▸ Problem to solve:
Restate the entries below verbatim.

▸ Dataset items:
- Opening Delimiter -
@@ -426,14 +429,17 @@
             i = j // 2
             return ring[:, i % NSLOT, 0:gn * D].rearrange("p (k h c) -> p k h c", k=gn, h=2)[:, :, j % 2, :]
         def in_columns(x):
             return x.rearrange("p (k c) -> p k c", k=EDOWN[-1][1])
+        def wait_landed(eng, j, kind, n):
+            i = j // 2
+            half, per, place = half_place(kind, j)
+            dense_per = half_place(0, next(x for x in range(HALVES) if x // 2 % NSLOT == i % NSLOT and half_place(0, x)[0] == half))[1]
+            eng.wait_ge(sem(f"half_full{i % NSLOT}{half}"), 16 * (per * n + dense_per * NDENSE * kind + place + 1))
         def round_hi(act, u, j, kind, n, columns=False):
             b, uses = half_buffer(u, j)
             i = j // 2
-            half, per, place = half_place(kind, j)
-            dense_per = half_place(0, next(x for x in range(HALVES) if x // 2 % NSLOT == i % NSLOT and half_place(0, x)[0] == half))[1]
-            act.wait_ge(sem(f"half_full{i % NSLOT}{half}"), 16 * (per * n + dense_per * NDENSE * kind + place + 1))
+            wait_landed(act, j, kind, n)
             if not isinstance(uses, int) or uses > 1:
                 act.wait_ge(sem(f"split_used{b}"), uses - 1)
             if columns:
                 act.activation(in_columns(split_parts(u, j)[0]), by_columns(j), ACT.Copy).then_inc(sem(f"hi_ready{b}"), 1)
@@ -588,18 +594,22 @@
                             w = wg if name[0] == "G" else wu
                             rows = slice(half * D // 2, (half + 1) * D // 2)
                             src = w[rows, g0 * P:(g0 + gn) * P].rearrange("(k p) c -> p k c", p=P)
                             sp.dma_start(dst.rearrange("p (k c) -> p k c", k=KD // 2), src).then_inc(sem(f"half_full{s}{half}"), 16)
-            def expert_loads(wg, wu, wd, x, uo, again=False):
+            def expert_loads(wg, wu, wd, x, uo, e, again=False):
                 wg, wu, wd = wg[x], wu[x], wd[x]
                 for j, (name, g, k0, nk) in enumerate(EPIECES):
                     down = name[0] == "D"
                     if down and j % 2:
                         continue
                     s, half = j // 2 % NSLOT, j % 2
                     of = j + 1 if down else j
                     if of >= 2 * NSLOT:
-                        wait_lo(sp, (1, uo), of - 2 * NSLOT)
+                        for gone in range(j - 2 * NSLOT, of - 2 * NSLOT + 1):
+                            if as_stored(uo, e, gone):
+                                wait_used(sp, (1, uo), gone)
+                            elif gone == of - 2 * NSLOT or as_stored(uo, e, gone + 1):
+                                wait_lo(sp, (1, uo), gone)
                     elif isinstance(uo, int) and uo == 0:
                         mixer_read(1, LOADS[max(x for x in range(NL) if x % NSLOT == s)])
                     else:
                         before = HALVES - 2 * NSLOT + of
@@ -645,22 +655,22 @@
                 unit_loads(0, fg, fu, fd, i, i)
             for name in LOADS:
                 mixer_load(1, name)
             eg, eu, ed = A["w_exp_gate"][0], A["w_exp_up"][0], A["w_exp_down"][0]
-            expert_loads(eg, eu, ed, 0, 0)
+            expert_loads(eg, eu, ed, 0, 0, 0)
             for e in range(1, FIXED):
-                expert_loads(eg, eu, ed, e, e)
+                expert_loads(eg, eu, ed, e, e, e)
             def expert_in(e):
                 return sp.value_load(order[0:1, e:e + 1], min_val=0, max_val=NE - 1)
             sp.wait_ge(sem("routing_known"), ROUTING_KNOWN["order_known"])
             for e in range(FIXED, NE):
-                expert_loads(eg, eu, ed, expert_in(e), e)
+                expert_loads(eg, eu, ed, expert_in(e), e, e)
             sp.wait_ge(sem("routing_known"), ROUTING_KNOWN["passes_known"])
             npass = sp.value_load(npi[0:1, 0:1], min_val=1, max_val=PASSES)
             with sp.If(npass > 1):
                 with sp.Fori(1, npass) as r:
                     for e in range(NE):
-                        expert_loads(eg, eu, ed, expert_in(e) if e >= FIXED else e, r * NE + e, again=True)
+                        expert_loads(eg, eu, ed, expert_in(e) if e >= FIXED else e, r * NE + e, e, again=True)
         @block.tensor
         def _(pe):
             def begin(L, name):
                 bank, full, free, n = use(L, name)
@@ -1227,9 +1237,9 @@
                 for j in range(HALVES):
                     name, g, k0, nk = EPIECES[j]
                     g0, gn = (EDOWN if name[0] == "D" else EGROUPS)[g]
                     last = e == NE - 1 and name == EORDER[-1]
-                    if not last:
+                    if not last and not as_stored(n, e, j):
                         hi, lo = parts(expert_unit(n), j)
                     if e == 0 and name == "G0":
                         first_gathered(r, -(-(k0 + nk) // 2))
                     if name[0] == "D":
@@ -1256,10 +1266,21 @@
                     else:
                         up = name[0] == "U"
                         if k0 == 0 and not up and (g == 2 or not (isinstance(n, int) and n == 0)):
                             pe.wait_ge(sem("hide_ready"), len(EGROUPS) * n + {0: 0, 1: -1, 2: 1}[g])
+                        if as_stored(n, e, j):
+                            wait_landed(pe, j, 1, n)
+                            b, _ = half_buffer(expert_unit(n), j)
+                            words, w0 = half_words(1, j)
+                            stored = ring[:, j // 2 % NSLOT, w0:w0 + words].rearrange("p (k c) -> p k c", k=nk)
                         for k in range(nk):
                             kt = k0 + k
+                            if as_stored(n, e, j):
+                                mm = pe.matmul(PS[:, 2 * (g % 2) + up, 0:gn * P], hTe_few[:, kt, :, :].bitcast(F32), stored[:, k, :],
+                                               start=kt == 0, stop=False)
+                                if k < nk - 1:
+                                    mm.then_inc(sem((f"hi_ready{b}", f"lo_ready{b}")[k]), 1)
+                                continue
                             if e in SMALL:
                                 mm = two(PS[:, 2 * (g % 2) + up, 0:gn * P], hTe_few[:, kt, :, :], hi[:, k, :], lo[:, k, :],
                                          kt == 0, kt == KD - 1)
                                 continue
- Closing Delimiter -
▸ Response area:
@@ -426,14 +429,17 @@
             i = j // 2
             return ring[:, i % NSLOT, 0:gn * D].rearrange("p (k h c) -> p k h c", k=gn, h=2)[:, :, j % 2, :]
         def in_columns(x):
             return x.rearrange("p (k c) -> p k c", k=EDOWN[-1][1])
+        def wait_landed(eng, j, kind, n):
+            i = j // 2
+            half, per, place = half_place(kind, j)
+            dense_per = half_place(0, next(x for x in range(HALVES) if x // 2 % NSLOT == i % NSLOT and half_place(0, x)[0] == half))[1]
+            eng.wait_ge(sem(f"half_full{i % NSLOT}{half}"), 16 * (per * n + dense_per * NDENSE * kind + place + 1))
         def round_hi(act, u, j, kind, n, columns=False):
             b, uses = half_buffer(u, j)
             i = j // 2
-            half, per, place = half_place(kind, j)
-            dense_per = half_place(0, next(x for x in range(HALVES) if x // 2 % NSLOT == i % NSLOT and half_place(0, x)[0] == half))[1]
-            act.wait_ge(sem(f"half_full{i % NSLOT}{half}"), 16 * (per * n + dense_per * NDENSE * kind + place + 1))
+            wait_landed(act, j, kind, n)
             if not isinstance(uses, int) or uses > 1:
                 act.wait_ge(sem(f"split_used{b}"), uses - 1)
             if columns:
                 act.activation(in_columns(split_parts(u, j)[0]), by_columns(j), ACT.Copy).then_inc(sem(f"hi_ready{b}"), 1)
@@ -588,18 +594,22 @@
                             w = wg if name[0] == "G" else wu
                             rows = slice(half * D // 2, (half + 1) * D // 2)
                             src = w[rows, g0 * P:(g0 + gn) * P].rearrange("(k p) c -> p k c", p=P)
                             sp.dma_start(dst.rearrange("p (k c) -> p k c", k=KD // 2), src).then_inc(sem(f"half_full{s}{half}"), 16)
-            def expert_loads(wg, wu, wd, x, uo, again=False):
+            def expert_loads(wg, wu, wd, x, uo, e, again=False):
                 wg, wu, wd = wg[x], wu[x], wd[x]
                 for j, (name, g, k0, nk) in enumerate(EPIECES):
                     down = name[0] == "D"
                     if down and j % 2:
                         continue
                     s, half = j // 2 % NSLOT, j % 2
                     of = j + 1 if down else j
                     if of >= 2 * NSLOT:
-                        wait_lo(sp, (1, uo), of - 2 * NSLOT)
+                        for gone in range(j - 2 * NSLOT, of - 2 * NSLOT + 1):
+                            if as_stored(uo, e, gone):
+                                wait_used(sp, (1, uo), gone)
+                            elif gone == of - 2 * NSLOT or as_stored(uo, e, gone + 1):
+                                wait_lo(sp, (1, uo), gone)
                     elif isinstance(uo, int) and uo == 0:
                         mixer_read(1, LOADS[max(x for x in range(NL) if x % NSLOT == s)])
                     else:
                         before = HALVES - 2 * NSLOT + of
@@ -645,22 +655,22 @@
                 unit_loads(0, fg, fu, fd, i, i)
             for name in LOADS:
                 mixer_load(1, name)
             eg, eu, ed = A["w_exp_gate"][0], A["w_exp_up"][0], A["w_exp_down"][0]
-            expert_loads(eg, eu, ed, 0, 0)
+            expert_loads(eg, eu, ed, 0, 0, 0)
             for e in range(1, FIXED):
-                expert_loads(eg, eu, ed, e, e)
+                expert_loads(eg, eu, ed, e, e, e)
             def expert_in(e):
                 return sp.value_load(order[0:1, e:e + 1], min_val=0, max_val=NE - 1)
             sp.wait_ge(sem("routing_known"), ROUTING_KNOWN["order_known"])
             for e in range(FIXED, NE):
-                expert_loads(eg, eu, ed, expert_in(e), e)
+                expert_loads(eg, eu, ed, expert_in(e), e, e)
             sp.wait_ge(sem("routing_known"), ROUTING_KNOWN["passes_known"])
             npass = sp.value_load(npi[0:1, 0:1], min_val=1, max_val=PASSES)
             with sp.If(npass > 1):
                 with sp.Fori(1, npass) as r:
                     for e in range(NE):
-                        expert_loads(eg, eu, ed, expert_in(e) if e >= FIXED else e, r * NE + e, again=True)
+                        expert_loads(eg, eu, ed, expert_in(e) if e >= FIXED else e, r * NE + e, e, again=True)
         @block.tensor
         def _(pe):
             def begin(L, name):
                 bank, full, free, n = use(L, name)
@@ -1227,9 +1237,9 @@
                 for j in range(HALVES):
                     name, g, k0, nk = EPIECES[j]
                     g0, gn = (EDOWN if name[0] == "D" else EGROUPS)[g]
                     last = e == NE - 1 and name == EORDER[-1]
-                    if not last:
+                    if not last and not as_stored(n, e, j):
                         hi, lo = parts(expert_unit(n), j)
                     if e == 0 and name == "G0":
                         first_gathered(r, -(-(k0 + nk) // 2))
                     if name[0] == "D":
@@ -1256,10 +1266,21 @@
                     else:
                         up = name[0] == "U"
                         if k0 == 0 and not up and (g == 2 or not (isinstance(n, int) and n == 0)):
                             pe.wait_ge(sem("hide_ready"), len(EGROUPS) * n + {0: 0, 1: -1, 2: 1}[g])
+                        if as_stored(n, e, j):
+                            wait_landed(pe, j, 1, n)
+                            b, _ = half_buffer(expert_unit(n), j)
+                            words, w0 = half_words(1, j)
+                            stored = ring[:, j // 2 % NSLOT, w0:w0 + words].rearrange("p (k c) -> p k c", k=nk)
                         for k in range(nk):
                             kt = k0 + k
+                            if as_stored(n, e, j):
+                                mm = pe.matmul(PS[:, 2 * (g % 2) + up, 0:gn * P], hTe_few[:, kt, :, :].bitcast(F32), stored[:, k, :],
+                                               start=kt == 0, stop=False)
+                                if k < nk - 1:
+                                    mm.then_inc(sem((f"hi_ready{b}", f"lo_ready{b}")[k]), 1)
+                                continue
                             if e in SMALL:
                                 mm = two(PS[:, 2 * (g % 2) + up, 0:gn * P], hTe_few[:, kt, :, :], hi[:, k, :], lo[:, k, :],
                                          kt == 0, kt == KD - 1)
                                 continue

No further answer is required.